[Items from a dataset]
-.-.-
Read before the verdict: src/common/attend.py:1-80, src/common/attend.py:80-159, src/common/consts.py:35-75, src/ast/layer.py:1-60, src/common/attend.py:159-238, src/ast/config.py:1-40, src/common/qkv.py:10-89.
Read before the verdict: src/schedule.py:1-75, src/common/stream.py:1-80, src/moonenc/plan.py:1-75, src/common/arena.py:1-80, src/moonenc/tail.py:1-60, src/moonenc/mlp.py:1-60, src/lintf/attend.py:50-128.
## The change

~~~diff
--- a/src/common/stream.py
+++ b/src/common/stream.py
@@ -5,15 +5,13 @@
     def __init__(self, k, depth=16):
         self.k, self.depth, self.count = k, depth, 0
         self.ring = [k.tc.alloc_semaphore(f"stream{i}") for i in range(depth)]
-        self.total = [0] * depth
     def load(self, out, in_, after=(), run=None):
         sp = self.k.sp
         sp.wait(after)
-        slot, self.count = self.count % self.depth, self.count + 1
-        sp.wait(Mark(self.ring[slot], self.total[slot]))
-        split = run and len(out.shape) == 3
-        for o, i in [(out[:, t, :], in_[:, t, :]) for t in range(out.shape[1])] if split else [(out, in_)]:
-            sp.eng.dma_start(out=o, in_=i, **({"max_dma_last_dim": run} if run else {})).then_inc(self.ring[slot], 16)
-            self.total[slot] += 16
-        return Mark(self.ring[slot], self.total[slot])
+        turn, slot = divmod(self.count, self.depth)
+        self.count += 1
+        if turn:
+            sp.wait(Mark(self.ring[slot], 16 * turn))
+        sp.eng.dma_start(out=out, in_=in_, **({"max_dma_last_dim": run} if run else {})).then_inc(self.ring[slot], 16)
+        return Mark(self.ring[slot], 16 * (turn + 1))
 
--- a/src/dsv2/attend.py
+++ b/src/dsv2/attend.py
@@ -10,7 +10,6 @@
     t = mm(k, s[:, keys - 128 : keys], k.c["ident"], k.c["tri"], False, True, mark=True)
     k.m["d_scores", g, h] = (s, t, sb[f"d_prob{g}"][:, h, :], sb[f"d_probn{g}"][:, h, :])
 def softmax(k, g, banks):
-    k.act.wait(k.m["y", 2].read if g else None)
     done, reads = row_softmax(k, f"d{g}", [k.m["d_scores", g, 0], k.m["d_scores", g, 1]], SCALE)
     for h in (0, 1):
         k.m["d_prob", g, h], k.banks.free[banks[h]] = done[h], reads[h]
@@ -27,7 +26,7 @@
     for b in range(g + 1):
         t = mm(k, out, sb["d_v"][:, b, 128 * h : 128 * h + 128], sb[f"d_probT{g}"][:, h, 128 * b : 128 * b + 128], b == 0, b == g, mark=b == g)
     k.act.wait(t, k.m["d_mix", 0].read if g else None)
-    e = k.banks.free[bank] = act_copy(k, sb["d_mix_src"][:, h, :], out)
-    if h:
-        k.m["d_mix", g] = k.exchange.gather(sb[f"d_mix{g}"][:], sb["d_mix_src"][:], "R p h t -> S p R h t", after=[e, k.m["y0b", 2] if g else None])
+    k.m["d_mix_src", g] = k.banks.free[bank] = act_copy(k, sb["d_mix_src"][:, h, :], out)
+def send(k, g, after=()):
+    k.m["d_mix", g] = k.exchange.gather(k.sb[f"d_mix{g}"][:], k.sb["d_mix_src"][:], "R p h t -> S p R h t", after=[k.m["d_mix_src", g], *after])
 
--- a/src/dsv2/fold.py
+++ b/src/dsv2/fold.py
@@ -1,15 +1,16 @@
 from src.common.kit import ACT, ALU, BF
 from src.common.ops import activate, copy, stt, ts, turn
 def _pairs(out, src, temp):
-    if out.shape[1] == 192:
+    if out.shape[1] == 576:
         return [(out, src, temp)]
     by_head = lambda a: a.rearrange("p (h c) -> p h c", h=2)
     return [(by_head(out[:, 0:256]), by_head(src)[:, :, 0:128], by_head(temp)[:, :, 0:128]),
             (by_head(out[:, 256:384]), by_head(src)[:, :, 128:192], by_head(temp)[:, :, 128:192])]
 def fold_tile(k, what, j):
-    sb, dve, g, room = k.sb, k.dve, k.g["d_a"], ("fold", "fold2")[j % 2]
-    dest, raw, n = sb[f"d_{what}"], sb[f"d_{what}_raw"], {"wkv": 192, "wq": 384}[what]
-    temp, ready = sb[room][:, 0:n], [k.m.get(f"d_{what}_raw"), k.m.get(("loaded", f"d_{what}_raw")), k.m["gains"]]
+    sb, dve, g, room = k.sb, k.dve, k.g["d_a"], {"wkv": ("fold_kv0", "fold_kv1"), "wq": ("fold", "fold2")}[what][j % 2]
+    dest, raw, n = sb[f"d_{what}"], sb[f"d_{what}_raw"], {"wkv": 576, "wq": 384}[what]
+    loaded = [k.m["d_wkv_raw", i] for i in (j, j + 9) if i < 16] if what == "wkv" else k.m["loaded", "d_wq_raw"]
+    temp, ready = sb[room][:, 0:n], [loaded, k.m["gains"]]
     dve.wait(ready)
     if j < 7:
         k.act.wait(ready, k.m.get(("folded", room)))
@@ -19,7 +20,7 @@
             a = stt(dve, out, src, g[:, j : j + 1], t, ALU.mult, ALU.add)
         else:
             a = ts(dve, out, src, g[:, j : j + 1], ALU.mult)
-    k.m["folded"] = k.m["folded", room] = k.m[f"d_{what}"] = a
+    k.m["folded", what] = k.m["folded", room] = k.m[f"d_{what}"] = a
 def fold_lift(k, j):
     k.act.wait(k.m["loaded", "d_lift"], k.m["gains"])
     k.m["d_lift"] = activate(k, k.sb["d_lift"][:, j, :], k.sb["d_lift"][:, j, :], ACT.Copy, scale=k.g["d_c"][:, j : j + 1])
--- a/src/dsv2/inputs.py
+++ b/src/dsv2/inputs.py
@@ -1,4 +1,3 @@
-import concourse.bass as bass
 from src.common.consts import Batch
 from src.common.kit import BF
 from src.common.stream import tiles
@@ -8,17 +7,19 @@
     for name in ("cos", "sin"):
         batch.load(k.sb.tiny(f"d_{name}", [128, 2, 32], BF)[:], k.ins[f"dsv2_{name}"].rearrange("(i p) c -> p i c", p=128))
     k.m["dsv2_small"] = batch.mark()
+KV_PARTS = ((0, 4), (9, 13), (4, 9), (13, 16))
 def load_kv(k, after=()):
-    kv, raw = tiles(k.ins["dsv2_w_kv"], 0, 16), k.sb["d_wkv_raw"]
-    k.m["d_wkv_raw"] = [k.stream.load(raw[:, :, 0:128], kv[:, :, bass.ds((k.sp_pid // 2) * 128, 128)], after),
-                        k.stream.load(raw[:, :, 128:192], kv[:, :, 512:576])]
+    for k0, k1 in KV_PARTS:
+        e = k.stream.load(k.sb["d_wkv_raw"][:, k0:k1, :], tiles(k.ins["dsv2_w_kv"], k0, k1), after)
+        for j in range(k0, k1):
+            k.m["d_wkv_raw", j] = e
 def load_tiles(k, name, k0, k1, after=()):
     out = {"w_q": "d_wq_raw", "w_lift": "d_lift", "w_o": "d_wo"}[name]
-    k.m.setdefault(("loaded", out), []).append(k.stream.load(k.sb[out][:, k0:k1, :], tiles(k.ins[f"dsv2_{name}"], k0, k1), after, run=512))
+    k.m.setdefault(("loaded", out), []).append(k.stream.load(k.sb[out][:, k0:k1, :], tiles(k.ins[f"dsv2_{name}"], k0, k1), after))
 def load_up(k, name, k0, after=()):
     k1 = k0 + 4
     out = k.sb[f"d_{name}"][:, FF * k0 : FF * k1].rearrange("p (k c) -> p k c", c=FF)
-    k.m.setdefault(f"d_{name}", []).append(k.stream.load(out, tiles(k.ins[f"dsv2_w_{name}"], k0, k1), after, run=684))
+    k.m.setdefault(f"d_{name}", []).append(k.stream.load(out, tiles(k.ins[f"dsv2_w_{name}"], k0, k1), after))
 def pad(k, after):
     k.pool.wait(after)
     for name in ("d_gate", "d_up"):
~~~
-.-.-
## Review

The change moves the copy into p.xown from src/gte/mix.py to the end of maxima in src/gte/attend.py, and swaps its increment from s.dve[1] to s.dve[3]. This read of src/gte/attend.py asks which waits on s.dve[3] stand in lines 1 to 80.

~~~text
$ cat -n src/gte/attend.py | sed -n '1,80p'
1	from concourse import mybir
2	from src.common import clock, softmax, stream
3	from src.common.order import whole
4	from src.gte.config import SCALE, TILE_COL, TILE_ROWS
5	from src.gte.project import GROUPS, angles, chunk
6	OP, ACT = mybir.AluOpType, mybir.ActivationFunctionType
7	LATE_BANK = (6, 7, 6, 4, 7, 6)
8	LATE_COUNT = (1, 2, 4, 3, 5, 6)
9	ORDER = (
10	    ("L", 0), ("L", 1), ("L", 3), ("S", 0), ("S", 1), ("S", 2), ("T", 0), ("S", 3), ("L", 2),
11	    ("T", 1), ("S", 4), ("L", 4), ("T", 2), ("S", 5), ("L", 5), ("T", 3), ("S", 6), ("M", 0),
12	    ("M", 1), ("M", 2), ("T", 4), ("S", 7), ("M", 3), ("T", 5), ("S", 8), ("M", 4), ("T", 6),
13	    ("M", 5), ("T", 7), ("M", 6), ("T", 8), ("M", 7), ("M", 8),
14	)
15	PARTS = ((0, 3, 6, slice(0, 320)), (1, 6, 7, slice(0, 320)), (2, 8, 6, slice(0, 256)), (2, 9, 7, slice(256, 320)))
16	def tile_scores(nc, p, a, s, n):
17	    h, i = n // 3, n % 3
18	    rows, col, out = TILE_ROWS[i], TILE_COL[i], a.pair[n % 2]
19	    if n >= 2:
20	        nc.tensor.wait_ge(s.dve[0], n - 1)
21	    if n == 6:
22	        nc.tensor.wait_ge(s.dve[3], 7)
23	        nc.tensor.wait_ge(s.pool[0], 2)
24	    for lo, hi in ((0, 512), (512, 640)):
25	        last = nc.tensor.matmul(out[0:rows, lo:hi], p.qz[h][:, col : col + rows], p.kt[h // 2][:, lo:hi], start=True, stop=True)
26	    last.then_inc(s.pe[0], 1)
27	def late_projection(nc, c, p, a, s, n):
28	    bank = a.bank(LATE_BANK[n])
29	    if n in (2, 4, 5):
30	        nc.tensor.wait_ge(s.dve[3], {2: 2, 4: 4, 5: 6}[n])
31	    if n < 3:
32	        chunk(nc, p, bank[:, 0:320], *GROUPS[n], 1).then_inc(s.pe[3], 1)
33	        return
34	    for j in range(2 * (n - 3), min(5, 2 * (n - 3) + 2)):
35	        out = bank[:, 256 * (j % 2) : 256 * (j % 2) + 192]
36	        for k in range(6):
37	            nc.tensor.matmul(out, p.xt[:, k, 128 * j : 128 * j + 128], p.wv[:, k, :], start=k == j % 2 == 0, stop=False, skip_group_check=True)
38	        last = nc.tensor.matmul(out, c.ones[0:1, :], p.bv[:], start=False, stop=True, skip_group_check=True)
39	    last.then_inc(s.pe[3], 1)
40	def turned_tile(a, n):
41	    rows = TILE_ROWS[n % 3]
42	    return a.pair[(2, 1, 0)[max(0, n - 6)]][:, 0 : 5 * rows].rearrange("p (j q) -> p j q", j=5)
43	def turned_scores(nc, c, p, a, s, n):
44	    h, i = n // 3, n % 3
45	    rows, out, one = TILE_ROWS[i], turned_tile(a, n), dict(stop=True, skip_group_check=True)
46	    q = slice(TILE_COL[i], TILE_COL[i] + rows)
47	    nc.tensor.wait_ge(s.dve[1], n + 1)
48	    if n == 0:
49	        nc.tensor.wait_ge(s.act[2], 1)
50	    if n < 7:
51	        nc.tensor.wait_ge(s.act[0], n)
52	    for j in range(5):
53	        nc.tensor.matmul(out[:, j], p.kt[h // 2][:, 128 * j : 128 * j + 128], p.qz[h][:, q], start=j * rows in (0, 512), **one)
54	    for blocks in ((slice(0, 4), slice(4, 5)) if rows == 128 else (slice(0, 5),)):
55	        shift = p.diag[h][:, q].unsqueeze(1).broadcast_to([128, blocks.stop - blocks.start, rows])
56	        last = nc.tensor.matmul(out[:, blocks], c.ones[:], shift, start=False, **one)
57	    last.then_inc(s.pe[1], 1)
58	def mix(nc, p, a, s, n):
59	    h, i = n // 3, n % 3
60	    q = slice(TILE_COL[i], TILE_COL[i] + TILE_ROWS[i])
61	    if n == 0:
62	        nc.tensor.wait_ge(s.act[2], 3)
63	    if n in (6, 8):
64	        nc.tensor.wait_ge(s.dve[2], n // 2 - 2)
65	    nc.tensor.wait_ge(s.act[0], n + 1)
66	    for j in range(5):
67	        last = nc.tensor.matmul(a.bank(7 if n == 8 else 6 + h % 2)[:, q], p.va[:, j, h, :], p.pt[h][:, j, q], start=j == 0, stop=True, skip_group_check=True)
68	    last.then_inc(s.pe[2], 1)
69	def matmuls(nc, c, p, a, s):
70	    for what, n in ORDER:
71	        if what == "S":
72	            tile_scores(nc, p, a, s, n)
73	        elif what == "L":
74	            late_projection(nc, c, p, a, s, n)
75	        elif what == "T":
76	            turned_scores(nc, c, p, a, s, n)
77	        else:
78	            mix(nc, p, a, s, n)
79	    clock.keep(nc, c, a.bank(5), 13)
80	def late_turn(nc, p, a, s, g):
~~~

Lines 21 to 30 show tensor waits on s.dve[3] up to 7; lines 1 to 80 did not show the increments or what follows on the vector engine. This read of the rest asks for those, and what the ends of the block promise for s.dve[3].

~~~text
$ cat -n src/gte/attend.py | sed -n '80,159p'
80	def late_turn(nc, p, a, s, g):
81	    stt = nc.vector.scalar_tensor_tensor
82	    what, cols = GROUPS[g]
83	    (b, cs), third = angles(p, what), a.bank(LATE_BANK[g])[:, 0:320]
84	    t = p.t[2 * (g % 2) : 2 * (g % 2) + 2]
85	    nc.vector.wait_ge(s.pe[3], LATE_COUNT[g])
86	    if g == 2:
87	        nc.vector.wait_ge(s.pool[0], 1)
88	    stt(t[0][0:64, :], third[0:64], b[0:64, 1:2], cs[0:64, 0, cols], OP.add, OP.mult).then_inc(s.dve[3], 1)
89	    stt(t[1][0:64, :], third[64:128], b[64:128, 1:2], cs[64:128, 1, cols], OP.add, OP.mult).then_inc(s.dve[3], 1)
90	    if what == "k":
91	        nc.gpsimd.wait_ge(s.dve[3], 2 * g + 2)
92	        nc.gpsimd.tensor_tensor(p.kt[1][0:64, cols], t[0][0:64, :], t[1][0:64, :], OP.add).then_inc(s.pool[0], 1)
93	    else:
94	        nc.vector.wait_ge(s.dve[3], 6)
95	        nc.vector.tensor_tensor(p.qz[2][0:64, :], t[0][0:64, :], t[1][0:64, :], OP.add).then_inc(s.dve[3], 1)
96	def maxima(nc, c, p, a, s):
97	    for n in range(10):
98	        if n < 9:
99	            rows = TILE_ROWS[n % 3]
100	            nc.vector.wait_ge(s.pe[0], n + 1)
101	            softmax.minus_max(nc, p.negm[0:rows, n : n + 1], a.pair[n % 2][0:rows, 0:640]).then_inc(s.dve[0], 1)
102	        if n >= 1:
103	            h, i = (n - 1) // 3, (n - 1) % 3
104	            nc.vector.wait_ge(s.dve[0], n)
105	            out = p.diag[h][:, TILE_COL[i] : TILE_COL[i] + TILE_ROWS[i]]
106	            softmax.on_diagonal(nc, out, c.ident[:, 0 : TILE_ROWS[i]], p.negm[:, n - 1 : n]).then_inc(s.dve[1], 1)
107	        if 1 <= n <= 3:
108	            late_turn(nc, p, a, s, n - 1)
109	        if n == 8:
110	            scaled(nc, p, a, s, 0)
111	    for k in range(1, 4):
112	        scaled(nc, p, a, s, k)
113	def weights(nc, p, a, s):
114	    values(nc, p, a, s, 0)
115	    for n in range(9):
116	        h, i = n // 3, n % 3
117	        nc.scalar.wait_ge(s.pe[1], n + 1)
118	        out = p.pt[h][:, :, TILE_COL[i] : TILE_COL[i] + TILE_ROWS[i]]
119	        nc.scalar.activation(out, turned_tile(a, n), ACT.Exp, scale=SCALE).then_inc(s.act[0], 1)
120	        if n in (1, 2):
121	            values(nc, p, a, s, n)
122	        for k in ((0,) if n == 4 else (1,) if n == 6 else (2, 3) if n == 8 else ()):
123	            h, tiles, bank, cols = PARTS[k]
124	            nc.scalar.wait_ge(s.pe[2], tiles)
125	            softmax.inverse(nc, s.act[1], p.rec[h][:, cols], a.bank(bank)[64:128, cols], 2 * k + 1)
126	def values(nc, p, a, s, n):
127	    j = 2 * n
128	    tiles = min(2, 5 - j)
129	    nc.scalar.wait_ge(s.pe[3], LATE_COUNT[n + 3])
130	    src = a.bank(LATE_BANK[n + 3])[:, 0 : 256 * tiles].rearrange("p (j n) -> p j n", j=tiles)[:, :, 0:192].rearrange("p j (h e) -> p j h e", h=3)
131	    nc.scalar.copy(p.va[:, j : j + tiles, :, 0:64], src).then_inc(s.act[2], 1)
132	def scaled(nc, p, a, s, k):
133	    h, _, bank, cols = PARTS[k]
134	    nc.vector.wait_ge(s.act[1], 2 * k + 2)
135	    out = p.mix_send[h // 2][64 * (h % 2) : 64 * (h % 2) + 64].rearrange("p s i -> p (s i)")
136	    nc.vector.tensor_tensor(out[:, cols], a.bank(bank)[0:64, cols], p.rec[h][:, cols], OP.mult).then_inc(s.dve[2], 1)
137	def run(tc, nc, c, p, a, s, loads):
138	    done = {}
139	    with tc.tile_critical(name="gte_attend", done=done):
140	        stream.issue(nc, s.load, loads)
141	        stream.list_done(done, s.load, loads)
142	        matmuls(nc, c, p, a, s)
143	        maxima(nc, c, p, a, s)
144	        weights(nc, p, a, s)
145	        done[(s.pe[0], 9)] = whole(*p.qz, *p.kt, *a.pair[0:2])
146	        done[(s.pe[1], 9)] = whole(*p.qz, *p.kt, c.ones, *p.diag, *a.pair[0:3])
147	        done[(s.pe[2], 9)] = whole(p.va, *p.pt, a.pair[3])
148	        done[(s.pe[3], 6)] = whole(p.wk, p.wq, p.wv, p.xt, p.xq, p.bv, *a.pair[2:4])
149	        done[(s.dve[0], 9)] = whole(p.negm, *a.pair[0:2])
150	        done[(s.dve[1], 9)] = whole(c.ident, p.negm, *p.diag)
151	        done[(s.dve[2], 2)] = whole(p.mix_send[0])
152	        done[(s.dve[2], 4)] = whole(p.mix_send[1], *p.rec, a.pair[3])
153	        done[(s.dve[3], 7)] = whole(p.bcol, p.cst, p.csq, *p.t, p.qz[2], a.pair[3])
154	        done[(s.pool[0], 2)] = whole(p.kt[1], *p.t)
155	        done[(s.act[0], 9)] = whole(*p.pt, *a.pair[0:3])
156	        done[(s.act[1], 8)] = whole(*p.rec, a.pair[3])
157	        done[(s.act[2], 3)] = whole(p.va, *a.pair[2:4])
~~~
-.-.-
## [What you have to do]
Among the lines above, which hold the word "shift"? Report each one.

## [Output of the task]
55	        shift = p.diag[h][:, q].unsqueeze(1).broadcast_to([128, blocks.stop - blocks.start, rows])
56	        last = nc.tensor.matmul(out[:, blocks], c.ones[:], shift, start=False, **one)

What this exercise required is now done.